Problem details –
Present each line of the entries below that holds the word "stop".

Stored entries:
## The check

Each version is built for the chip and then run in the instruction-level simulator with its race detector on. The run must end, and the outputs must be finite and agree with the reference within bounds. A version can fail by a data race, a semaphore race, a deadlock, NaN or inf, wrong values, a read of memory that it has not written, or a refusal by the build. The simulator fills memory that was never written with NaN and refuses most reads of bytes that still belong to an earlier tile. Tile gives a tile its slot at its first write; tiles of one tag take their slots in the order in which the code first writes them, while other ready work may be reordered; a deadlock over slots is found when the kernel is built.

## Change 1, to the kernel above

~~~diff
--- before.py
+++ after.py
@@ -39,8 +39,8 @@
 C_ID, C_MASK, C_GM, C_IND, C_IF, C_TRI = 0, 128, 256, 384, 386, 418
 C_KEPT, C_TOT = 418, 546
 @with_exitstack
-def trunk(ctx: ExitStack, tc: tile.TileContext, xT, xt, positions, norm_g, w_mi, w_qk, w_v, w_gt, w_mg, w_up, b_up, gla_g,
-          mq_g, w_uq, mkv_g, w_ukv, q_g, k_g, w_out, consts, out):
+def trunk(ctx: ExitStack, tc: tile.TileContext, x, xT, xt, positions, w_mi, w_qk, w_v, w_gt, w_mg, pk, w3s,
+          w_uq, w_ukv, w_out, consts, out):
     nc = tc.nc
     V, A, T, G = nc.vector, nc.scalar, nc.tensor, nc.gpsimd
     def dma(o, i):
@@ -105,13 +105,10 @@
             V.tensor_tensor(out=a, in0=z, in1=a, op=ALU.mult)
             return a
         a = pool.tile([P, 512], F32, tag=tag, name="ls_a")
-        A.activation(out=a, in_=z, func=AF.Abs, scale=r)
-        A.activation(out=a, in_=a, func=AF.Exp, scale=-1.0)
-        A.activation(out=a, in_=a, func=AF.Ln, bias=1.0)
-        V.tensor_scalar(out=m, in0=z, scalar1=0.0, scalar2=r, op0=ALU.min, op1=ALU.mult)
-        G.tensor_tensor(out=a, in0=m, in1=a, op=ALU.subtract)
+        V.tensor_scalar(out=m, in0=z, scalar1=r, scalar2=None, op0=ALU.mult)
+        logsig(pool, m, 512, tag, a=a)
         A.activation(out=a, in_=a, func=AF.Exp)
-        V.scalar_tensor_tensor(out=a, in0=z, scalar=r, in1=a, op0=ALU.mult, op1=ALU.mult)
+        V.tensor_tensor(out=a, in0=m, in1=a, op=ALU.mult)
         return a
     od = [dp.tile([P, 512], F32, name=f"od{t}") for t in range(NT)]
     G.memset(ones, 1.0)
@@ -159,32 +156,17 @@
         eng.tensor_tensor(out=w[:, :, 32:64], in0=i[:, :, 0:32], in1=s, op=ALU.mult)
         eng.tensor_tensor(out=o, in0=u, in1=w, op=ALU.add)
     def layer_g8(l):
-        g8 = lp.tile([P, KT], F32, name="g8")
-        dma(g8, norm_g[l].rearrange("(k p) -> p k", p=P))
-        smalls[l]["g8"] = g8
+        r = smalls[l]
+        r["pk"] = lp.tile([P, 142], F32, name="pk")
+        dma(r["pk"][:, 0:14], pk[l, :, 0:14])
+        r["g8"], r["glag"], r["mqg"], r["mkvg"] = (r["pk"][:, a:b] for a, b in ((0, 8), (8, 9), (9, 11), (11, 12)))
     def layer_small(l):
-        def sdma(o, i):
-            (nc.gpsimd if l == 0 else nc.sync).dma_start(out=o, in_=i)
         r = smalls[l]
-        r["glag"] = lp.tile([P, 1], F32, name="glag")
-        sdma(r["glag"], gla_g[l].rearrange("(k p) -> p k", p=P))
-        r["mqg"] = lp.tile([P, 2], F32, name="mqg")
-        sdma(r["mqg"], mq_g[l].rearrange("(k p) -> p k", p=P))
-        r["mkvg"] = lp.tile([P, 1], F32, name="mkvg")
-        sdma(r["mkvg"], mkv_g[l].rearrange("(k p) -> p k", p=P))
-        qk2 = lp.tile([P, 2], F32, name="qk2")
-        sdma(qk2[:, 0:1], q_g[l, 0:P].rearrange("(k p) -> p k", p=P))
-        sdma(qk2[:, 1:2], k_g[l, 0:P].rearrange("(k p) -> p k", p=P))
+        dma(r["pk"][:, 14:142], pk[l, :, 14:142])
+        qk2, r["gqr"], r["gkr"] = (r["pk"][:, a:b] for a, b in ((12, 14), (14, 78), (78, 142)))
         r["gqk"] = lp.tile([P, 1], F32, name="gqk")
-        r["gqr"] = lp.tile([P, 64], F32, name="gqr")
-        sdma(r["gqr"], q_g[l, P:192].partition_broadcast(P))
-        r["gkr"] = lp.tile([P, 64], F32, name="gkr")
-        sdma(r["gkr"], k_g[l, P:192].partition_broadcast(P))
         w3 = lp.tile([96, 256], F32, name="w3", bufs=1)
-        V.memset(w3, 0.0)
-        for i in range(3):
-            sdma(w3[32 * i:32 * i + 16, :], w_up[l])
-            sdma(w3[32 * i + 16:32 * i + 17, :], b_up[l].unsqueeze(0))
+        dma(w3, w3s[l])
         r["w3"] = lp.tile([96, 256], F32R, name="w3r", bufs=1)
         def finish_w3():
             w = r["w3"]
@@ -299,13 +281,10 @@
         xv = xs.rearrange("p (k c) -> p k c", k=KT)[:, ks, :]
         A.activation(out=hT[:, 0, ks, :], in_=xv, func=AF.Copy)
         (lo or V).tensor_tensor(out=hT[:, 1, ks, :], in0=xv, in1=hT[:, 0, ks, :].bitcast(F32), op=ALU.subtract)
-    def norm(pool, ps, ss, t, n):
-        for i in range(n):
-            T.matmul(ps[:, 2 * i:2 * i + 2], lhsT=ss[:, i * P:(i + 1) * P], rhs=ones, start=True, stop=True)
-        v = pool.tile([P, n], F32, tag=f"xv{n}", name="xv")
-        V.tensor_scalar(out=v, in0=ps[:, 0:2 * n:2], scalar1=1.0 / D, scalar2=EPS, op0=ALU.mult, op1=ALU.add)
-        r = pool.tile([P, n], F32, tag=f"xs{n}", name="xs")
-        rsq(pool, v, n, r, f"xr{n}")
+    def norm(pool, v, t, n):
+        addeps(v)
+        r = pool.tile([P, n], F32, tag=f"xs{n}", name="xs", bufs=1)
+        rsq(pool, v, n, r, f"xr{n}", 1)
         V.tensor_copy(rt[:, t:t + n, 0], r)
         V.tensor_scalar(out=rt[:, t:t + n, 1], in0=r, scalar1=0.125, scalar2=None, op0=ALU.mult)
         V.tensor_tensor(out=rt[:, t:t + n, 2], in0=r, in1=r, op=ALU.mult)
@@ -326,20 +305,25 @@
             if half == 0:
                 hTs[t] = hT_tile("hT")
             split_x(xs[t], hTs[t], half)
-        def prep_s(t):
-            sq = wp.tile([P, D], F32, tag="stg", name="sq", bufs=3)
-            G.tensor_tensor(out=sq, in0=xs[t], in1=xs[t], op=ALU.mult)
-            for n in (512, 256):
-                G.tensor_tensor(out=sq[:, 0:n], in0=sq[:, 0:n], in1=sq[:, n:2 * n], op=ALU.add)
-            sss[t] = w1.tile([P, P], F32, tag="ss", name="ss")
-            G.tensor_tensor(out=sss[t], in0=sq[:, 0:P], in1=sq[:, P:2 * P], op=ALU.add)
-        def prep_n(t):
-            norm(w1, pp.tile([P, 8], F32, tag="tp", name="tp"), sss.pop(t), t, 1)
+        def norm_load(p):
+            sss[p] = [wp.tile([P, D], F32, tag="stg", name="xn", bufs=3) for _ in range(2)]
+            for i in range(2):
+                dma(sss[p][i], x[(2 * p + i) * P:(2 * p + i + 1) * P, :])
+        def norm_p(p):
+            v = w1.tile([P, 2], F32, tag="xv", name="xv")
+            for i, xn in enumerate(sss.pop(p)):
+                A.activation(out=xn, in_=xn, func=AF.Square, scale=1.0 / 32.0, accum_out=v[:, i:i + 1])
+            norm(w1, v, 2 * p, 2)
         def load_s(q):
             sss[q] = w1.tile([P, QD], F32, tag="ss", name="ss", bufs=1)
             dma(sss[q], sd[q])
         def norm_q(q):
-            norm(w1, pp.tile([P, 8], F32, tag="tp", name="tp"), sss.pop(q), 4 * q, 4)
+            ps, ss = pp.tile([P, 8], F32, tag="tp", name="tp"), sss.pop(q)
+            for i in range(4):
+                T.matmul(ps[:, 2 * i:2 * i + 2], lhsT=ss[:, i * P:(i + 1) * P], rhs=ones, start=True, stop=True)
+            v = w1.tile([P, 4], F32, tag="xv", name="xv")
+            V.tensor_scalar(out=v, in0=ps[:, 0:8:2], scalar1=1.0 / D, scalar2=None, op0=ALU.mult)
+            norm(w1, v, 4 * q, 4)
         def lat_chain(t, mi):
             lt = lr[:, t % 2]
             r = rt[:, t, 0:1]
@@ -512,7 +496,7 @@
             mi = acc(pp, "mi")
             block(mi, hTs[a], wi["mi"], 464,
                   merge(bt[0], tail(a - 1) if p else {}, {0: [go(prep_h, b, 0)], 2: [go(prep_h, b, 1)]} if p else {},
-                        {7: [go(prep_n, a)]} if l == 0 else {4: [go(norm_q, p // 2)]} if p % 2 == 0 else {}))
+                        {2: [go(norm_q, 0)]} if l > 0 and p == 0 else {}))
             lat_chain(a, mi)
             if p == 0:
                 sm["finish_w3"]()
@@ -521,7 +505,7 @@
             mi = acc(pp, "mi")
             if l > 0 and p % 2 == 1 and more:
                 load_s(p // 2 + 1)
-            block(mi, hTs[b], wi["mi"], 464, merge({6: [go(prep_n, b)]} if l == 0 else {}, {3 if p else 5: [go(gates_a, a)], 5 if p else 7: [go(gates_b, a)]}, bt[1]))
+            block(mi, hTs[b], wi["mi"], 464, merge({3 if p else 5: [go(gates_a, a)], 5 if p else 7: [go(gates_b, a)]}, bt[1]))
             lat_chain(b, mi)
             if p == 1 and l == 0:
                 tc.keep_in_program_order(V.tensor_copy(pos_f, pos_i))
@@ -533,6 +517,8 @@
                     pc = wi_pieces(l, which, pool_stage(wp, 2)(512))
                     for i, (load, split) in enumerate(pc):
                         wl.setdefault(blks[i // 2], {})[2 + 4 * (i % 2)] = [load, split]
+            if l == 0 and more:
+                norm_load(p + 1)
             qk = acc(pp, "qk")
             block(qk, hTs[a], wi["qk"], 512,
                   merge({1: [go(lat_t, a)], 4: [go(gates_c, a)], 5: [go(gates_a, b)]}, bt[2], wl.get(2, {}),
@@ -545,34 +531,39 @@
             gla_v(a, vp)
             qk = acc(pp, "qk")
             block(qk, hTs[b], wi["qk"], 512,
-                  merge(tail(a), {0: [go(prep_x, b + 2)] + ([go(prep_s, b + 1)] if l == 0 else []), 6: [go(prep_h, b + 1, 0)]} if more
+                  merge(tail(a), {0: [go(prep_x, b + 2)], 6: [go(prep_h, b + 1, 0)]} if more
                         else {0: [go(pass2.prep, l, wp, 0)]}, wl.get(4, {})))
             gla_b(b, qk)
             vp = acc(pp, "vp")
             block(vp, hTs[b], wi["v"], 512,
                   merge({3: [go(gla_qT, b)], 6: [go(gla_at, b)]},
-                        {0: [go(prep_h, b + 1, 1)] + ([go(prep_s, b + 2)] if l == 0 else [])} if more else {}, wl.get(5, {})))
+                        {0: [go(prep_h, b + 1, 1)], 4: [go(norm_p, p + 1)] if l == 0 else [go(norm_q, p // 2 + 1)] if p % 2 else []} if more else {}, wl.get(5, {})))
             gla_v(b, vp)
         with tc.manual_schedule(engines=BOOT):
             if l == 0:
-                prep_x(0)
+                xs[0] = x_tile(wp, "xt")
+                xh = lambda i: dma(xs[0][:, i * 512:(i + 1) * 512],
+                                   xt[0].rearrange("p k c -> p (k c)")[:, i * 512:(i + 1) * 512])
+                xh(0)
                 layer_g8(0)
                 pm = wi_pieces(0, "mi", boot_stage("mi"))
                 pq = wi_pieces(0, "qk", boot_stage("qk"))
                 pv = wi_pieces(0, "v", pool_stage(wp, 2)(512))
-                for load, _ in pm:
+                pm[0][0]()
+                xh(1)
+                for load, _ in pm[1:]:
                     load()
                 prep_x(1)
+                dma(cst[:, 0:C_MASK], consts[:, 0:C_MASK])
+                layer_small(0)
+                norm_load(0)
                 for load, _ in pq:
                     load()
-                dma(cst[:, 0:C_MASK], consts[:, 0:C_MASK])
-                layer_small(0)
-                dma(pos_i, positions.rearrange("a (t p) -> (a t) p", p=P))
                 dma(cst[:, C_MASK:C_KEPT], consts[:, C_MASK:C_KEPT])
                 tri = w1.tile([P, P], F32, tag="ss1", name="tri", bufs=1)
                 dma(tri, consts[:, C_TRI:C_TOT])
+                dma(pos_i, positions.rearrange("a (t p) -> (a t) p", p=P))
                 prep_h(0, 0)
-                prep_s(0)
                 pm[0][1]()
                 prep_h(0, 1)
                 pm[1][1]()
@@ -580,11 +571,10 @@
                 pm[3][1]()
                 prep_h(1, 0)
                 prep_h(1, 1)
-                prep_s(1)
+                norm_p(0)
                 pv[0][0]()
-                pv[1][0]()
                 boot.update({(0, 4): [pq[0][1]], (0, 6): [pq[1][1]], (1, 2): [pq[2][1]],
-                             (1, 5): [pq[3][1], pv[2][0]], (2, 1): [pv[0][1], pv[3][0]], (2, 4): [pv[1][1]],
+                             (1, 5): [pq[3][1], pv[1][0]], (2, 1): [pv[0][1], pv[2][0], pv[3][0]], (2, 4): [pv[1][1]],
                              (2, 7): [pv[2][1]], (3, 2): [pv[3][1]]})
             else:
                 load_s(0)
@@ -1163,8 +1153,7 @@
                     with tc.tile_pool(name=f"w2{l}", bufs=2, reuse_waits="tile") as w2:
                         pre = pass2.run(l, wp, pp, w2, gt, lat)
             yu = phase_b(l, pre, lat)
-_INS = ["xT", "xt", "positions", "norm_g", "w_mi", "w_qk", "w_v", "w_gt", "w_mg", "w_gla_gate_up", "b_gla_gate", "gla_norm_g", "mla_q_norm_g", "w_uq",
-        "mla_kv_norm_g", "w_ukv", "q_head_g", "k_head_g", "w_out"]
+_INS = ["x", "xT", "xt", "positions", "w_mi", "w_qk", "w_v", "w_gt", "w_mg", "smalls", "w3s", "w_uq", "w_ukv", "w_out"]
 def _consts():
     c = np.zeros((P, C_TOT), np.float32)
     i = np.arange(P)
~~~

Reply –
-            T.matmul(ps[:, 2 * i:2 * i + 2], lhsT=ss[:, i * P:(i + 1) * P], rhs=ones, start=True, stop=True)
+                T.matmul(ps[:, 2 * i:2 * i + 2], lhsT=ss[:, i * P:(i + 1) * P], rhs=ones, start=True, stop=True)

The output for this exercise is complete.